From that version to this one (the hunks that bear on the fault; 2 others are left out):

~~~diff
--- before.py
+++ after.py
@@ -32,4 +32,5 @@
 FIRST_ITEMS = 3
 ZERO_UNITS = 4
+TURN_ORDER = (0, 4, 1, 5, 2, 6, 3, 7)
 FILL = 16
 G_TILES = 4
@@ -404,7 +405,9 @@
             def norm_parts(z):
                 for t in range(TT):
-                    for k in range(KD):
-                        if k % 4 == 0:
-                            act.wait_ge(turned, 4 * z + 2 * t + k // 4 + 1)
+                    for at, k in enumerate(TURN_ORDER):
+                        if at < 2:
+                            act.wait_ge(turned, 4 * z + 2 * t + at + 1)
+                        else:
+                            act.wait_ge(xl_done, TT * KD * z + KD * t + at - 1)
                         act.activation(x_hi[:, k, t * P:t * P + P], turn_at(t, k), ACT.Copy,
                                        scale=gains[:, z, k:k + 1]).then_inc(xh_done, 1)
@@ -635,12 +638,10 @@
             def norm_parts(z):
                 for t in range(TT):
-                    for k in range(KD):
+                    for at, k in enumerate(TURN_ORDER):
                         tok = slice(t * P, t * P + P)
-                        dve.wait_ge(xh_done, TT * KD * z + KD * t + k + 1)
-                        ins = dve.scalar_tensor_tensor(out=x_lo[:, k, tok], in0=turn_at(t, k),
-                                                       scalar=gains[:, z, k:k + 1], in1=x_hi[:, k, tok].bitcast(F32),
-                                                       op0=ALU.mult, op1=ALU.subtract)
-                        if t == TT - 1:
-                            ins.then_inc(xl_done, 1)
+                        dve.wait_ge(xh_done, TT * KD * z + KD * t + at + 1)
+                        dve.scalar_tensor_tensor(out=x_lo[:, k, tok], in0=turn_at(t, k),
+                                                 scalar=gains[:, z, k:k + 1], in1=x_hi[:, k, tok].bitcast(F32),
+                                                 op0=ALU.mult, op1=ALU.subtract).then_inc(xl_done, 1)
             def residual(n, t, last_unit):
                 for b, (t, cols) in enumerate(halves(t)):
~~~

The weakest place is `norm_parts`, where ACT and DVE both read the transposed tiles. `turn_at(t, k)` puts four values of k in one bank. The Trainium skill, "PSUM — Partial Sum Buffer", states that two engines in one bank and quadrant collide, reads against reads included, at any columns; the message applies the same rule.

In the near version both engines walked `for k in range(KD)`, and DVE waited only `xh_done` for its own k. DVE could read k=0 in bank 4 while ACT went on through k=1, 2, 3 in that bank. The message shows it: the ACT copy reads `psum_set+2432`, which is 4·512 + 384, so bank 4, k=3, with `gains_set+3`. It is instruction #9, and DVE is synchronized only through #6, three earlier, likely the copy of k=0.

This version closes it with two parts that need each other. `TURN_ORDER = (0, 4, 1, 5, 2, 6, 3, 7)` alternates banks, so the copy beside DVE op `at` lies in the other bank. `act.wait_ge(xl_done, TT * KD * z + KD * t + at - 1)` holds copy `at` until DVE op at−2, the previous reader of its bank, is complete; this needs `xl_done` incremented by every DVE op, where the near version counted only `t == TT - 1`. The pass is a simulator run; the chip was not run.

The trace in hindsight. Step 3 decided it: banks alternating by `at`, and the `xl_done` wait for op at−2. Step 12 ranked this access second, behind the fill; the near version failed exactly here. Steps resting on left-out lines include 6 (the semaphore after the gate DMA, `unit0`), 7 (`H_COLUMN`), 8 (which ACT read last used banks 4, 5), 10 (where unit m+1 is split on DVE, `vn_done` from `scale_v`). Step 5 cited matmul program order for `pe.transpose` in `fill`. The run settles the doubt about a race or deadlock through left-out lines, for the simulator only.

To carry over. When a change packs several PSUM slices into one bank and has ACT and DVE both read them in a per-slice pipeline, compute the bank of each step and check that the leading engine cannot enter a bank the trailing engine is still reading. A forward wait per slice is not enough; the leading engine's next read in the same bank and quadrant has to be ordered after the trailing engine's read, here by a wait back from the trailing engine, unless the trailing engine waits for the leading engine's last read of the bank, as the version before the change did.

__Exercise details__: Print every line of the listing exactly.

__Output of the task__:
From that version to this one (the hunks that bear on the fault; 2 others are left out):

~~~diff
--- before.py
+++ after.py
@@ -32,4 +32,5 @@
 FIRST_ITEMS = 3
 ZERO_UNITS = 4
+TURN_ORDER = (0, 4, 1, 5, 2, 6, 3, 7)
 FILL = 16
 G_TILES = 4
@@ -404,7 +405,9 @@
             def norm_parts(z):
                 for t in range(TT):
-                    for k in range(KD):
-                        if k % 4 == 0:
-                            act.wait_ge(turned, 4 * z + 2 * t + k // 4 + 1)
+                    for at, k in enumerate(TURN_ORDER):
+                        if at < 2:
+                            act.wait_ge(turned, 4 * z + 2 * t + at + 1)
+                        else:
+                            act.wait_ge(xl_done, TT * KD * z + KD * t + at - 1)
                         act.activation(x_hi[:, k, t * P:t * P + P], turn_at(t, k), ACT.Copy,
                                        scale=gains[:, z, k:k + 1]).then_inc(xh_done, 1)
@@ -635,12 +638,10 @@
             def norm_parts(z):
                 for t in range(TT):
-                    for k in range(KD):
+                    for at, k in enumerate(TURN_ORDER):
                         tok = slice(t * P, t * P + P)
-                        dve.wait_ge(xh_done, TT * KD * z + KD * t + k + 1)
-                        ins = dve.scalar_tensor_tensor(out=x_lo[:, k, tok], in0=turn_at(t, k),
-                                                       scalar=gains[:, z, k:k + 1], in1=x_hi[:, k, tok].bitcast(F32),
-                                                       op0=ALU.mult, op1=ALU.subtract)
-                        if t == TT - 1:
-                            ins.then_inc(xl_done, 1)
+                        dve.wait_ge(xh_done, TT * KD * z + KD * t + at + 1)
+                        dve.scalar_tensor_tensor(out=x_lo[:, k, tok], in0=turn_at(t, k),
+                                                 scalar=gains[:, z, k:k + 1], in1=x_hi[:, k, tok].bitcast(F32),
+                                                 op0=ALU.mult, op1=ALU.subtract).then_inc(xl_done, 1)
             def residual(n, t, last_unit):
                 for b, (t, cols) in enumerate(halves(t)):
~~~

The weakest place is `norm_parts`, where ACT and DVE both read the transposed tiles. `turn_at(t, k)` puts four values of k in one bank. The Trainium skill, "PSUM — Partial Sum Buffer", states that two engines in one bank and quadrant collide, reads against reads included, at any columns; the message applies the same rule.

In the near version both engines walked `for k in range(KD)`, and DVE waited only `xh_done` for its own k. DVE could read k=0 in bank 4 while ACT went on through k=1, 2, 3 in that bank. The message shows it: the ACT copy reads `psum_set+2432`, which is 4·512 + 384, so bank 4, k=3, with `gains_set+3`. It is instruction #9, and DVE is synchronized only through #6, three earlier, likely the copy of k=0.

This version closes it with two parts that need each other. `TURN_ORDER = (0, 4, 1, 5, 2, 6, 3, 7)` alternates banks, so the copy beside DVE op `at` lies in the other bank. `act.wait_ge(xl_done, TT * KD * z + KD * t + at - 1)` holds copy `at` until DVE op at−2, the previous reader of its bank, is complete; this needs `xl_done` incremented by every DVE op, where the near version counted only `t == TT - 1`. The pass is a simulator run; the chip was not run.

The trace in hindsight. Step 3 decided it: banks alternating by `at`, and the `xl_done` wait for op at−2. Step 12 ranked this access second, behind the fill; the near version failed exactly here. Steps resting on left-out lines include 6 (the semaphore after the gate DMA, `unit0`), 7 (`H_COLUMN`), 8 (which ACT read last used banks 4, 5), 10 (where unit m+1 is split on DVE, `vn_done` from `scale_v`). Step 5 cited matmul program order for `pe.transpose` in `fill`. The run settles the doubt about a race or deadlock through left-out lines, for the simulator only.

To carry over. When a change packs several PSUM slices into one bank and has ACT and DVE both read them in a per-slice pipeline, compute the bank of each step and check that the leading engine cannot enter a bank the trailing engine is still reading. A forward wait per slice is not enough; the leading engine's next read in the same bank and quadrant has to be ordered after the trailing engine's read, here by a wait back from the trailing engine, unless the trailing engine waits for the leading engine's last read of the bank, as the version before the change did.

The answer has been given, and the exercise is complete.